■ Exercise brief ■
Report each line from the entries in which "some" can be found.

(Source records)
——————————

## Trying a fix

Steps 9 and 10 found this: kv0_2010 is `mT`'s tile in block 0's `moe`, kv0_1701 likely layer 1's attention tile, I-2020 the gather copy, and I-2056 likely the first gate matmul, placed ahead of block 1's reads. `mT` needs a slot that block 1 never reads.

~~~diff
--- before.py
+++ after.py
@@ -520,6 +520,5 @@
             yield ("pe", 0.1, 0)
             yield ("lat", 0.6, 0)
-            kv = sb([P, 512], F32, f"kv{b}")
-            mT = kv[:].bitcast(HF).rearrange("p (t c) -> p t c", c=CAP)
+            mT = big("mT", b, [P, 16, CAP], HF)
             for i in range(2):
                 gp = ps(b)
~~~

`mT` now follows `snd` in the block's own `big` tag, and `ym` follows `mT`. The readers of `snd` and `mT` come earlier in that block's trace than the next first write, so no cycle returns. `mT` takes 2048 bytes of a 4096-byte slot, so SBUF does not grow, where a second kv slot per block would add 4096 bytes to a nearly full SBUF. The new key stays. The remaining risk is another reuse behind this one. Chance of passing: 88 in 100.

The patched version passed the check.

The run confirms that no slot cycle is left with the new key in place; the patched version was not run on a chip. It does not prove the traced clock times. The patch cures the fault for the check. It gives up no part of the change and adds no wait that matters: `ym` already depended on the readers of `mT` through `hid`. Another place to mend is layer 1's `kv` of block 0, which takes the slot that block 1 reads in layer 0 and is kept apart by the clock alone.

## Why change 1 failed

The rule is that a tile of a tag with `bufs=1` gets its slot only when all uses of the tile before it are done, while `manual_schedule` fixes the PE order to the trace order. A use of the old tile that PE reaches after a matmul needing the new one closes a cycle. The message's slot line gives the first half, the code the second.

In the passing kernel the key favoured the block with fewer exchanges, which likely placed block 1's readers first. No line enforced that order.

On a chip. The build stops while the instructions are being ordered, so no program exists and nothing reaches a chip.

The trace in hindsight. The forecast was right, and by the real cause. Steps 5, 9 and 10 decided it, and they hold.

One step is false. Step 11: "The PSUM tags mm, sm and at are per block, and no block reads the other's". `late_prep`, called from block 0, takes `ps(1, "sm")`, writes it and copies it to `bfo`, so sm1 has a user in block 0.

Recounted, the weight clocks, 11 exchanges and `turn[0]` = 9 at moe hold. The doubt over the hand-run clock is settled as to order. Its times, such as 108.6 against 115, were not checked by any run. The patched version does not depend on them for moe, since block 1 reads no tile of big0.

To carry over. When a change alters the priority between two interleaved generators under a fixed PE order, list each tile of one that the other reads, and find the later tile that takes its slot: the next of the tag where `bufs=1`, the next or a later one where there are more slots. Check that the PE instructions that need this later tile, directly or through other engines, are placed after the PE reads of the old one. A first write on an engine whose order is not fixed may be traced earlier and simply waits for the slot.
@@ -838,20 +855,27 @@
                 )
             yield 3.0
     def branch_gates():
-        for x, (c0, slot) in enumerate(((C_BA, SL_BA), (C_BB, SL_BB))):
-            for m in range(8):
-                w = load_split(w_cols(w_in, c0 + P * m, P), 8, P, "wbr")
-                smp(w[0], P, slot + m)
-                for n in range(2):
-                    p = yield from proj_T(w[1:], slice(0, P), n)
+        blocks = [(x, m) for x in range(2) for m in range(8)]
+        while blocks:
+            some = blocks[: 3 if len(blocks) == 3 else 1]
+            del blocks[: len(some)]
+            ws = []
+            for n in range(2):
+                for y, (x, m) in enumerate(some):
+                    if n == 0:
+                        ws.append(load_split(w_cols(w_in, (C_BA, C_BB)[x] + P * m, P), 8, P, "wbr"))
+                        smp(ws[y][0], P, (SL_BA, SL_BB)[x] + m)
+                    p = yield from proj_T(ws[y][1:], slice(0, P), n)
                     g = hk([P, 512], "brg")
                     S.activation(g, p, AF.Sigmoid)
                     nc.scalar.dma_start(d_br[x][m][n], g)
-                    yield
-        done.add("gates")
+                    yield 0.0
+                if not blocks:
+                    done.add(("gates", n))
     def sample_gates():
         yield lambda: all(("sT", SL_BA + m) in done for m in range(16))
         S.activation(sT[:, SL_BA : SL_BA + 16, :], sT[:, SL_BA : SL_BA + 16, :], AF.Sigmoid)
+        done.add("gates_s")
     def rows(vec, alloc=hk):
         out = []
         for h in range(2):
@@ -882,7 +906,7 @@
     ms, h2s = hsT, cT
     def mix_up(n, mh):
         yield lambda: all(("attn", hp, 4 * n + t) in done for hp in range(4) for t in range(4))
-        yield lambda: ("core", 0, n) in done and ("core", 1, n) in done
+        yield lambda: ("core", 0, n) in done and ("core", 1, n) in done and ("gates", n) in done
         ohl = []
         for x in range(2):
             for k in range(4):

——————————

■ Solved problem ■
+            some = blocks[: 3 if len(blocks) == 3 else 1]
+            del blocks[: len(some)]
+                for y, (x, m) in enumerate(some):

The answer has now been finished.